(Stored items from a collection)
* * *

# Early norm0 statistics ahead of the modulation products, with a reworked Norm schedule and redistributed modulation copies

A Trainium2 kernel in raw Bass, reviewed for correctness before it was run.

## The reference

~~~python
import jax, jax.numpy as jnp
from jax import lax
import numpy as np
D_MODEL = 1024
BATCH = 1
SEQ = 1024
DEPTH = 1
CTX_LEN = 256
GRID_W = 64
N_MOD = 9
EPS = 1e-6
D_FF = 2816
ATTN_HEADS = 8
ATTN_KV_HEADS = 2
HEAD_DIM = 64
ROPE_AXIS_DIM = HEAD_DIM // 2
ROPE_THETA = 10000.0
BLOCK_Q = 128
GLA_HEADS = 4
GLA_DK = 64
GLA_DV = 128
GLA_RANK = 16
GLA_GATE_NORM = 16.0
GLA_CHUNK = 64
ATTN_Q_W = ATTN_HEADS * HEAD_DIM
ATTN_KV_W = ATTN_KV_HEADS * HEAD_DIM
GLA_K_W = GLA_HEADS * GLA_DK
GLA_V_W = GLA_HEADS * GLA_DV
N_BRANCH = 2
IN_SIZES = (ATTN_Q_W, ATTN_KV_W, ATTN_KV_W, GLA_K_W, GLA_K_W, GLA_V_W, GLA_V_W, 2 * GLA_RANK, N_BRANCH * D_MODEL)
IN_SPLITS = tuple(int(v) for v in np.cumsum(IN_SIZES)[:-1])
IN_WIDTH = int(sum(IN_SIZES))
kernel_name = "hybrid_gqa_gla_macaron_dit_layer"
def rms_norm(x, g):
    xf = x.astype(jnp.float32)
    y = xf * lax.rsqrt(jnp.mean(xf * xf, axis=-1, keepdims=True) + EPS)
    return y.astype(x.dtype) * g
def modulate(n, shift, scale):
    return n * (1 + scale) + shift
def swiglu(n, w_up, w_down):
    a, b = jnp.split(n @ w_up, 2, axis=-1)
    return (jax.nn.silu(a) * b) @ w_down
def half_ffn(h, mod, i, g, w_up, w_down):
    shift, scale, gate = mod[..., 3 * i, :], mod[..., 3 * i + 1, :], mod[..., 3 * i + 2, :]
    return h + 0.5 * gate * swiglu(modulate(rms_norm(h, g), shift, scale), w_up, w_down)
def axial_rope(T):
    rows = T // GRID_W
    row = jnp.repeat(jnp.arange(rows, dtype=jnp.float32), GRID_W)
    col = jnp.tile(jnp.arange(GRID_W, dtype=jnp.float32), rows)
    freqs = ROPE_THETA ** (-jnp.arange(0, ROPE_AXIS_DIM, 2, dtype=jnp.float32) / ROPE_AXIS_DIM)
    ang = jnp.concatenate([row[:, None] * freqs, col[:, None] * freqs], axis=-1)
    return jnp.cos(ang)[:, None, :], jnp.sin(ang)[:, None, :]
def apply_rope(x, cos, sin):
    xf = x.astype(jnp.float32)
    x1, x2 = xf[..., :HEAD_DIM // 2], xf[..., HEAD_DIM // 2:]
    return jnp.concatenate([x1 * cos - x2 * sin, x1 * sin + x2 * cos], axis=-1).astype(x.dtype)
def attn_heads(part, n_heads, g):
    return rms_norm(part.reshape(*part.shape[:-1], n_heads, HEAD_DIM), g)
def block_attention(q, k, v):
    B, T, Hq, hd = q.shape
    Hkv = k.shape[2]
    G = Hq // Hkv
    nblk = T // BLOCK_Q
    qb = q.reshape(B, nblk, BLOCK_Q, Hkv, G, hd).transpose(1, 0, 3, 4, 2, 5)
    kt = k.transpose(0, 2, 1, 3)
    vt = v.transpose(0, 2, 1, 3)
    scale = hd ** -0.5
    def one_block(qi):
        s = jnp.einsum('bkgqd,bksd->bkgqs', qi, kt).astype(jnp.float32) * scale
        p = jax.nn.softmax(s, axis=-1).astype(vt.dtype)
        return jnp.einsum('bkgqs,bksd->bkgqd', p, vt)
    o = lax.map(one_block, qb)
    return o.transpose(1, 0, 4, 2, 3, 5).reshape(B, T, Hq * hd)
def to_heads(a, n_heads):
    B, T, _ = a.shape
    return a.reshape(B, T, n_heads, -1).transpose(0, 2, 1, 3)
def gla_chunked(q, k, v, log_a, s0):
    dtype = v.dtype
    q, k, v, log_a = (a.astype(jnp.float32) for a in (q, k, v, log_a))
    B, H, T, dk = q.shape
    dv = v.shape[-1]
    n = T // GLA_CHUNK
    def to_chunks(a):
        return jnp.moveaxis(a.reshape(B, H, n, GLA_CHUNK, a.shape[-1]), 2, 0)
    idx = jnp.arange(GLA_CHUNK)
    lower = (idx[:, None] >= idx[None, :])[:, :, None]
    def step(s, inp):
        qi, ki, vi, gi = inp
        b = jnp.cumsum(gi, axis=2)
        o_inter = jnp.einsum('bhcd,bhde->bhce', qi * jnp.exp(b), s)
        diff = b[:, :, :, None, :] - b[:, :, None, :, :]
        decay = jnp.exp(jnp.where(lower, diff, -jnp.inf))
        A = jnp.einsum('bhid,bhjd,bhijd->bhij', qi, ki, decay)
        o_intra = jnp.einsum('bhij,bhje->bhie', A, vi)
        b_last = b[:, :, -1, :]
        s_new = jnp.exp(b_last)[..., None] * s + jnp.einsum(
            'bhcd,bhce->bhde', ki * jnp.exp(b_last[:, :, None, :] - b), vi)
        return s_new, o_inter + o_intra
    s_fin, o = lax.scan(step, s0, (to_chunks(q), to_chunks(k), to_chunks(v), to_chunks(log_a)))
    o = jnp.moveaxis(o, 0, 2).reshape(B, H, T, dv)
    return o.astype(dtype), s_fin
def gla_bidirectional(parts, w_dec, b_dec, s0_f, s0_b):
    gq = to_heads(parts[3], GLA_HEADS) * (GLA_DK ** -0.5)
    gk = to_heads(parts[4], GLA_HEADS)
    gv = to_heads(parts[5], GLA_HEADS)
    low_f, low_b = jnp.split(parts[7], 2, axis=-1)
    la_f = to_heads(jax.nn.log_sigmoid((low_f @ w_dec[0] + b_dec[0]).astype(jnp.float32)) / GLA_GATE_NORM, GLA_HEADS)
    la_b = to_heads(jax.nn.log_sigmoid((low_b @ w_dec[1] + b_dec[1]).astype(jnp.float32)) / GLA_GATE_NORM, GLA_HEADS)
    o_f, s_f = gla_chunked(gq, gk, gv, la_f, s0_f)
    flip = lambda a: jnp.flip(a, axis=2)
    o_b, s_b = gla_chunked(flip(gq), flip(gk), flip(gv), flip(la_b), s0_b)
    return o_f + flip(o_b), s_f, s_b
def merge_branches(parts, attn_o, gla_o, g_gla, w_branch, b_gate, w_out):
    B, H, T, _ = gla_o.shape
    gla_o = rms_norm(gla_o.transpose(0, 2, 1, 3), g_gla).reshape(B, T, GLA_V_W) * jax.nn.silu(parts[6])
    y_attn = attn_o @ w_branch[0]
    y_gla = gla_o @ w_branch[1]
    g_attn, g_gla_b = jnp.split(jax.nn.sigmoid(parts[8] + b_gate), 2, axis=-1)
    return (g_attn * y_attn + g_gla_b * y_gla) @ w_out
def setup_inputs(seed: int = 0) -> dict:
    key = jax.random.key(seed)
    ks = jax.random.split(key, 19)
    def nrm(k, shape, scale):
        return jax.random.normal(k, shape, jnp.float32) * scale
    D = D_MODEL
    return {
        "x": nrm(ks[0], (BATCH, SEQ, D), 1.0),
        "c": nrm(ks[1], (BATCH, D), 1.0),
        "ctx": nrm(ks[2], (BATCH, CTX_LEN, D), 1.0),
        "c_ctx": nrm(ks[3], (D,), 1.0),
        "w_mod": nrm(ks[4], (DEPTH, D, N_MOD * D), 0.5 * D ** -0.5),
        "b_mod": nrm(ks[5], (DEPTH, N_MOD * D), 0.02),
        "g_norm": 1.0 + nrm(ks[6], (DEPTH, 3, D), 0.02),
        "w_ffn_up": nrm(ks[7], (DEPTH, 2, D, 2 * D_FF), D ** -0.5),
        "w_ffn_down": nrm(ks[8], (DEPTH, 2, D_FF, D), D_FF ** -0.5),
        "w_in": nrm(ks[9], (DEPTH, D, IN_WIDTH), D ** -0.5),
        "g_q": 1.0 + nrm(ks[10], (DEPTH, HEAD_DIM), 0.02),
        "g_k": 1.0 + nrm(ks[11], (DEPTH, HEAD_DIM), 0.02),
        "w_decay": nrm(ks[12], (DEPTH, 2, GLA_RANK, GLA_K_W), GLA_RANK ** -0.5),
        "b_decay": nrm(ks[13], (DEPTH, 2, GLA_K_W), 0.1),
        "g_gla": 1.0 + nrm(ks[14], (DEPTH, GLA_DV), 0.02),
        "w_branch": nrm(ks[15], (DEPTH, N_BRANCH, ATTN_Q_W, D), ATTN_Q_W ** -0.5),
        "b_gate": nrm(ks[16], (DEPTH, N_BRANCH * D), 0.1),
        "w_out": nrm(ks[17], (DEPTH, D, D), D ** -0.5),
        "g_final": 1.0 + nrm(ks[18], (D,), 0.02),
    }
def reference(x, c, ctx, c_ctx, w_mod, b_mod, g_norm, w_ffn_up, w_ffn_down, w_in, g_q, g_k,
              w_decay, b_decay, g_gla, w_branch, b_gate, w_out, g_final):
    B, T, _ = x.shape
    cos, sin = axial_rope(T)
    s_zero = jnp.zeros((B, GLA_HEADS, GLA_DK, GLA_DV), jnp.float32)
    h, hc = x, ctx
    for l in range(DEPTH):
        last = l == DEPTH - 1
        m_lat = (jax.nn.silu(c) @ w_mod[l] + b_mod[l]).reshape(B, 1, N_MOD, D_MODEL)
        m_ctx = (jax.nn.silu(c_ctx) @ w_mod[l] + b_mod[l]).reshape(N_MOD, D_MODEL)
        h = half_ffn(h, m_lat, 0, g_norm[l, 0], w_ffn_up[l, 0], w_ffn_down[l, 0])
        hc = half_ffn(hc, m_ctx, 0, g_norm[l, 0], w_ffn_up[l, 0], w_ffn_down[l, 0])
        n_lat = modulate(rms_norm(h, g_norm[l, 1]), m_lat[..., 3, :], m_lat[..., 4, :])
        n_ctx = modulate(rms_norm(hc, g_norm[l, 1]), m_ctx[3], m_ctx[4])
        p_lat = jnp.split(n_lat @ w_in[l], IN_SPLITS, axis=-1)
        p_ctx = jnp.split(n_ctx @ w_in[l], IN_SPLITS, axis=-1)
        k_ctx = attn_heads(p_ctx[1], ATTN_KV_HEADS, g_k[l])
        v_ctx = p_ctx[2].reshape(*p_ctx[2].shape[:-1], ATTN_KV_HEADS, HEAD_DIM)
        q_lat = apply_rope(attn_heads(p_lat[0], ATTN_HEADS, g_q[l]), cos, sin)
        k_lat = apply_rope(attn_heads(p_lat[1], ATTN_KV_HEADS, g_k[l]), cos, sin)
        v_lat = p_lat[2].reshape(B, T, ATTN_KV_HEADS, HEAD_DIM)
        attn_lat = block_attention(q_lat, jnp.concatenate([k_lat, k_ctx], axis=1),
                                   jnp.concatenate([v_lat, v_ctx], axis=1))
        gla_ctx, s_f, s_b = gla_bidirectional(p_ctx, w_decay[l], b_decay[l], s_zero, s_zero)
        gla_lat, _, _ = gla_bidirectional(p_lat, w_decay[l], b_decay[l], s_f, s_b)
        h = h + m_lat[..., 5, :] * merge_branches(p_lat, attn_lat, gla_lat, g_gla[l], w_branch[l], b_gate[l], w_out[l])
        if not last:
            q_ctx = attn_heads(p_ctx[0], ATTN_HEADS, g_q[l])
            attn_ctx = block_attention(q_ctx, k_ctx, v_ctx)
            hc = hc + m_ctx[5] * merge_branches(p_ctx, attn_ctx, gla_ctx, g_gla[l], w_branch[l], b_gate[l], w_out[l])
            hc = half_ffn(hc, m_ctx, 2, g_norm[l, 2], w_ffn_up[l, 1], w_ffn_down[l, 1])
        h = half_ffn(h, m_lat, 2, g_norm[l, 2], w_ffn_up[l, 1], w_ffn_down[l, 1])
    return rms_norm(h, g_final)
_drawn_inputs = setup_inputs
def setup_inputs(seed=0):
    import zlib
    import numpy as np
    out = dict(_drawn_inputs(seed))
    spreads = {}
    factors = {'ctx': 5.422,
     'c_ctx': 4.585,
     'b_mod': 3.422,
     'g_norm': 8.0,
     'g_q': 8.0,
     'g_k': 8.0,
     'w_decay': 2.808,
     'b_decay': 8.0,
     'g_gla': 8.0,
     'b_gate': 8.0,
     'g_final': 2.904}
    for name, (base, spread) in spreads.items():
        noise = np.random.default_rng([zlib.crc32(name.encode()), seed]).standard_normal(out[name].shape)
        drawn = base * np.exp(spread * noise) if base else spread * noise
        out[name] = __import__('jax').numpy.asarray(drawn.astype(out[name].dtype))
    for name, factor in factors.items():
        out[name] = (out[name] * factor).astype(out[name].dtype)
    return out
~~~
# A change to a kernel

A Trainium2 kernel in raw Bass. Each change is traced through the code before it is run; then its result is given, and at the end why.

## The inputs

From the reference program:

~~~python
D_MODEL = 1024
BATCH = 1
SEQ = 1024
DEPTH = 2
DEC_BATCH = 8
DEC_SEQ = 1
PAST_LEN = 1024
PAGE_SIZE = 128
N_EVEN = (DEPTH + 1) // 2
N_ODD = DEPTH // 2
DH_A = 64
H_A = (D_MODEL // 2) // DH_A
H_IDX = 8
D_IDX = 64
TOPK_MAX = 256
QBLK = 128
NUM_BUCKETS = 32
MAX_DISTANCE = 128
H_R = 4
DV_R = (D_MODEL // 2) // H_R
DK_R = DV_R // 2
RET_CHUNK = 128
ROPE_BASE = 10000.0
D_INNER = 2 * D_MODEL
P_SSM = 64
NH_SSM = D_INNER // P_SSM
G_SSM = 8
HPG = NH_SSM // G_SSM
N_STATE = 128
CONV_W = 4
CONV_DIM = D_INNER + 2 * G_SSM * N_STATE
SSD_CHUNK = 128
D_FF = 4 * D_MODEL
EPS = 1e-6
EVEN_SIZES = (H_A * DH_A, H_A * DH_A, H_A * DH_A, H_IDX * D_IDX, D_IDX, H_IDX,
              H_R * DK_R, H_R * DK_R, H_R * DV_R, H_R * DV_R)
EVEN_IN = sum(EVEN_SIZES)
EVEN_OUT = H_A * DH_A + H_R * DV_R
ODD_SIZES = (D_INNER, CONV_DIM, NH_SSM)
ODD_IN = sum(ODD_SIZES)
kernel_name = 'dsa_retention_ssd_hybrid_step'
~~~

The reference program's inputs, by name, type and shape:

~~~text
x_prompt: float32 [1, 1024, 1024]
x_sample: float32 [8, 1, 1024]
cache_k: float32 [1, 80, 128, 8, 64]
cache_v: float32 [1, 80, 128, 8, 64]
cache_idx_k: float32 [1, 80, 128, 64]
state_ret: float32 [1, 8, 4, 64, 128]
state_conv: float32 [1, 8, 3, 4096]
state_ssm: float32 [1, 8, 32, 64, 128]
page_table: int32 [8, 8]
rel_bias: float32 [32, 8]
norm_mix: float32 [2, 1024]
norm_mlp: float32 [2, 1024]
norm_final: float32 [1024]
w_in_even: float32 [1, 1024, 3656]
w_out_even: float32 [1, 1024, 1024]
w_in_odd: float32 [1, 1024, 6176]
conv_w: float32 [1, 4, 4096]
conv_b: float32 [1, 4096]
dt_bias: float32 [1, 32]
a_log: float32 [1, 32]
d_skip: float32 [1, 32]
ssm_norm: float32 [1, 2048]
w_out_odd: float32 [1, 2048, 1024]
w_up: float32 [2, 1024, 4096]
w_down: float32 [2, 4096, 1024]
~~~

* * *

- _Exercise details_: Return the total of lines in these records that hold "einsum", without any other words.

- _Task result_: 6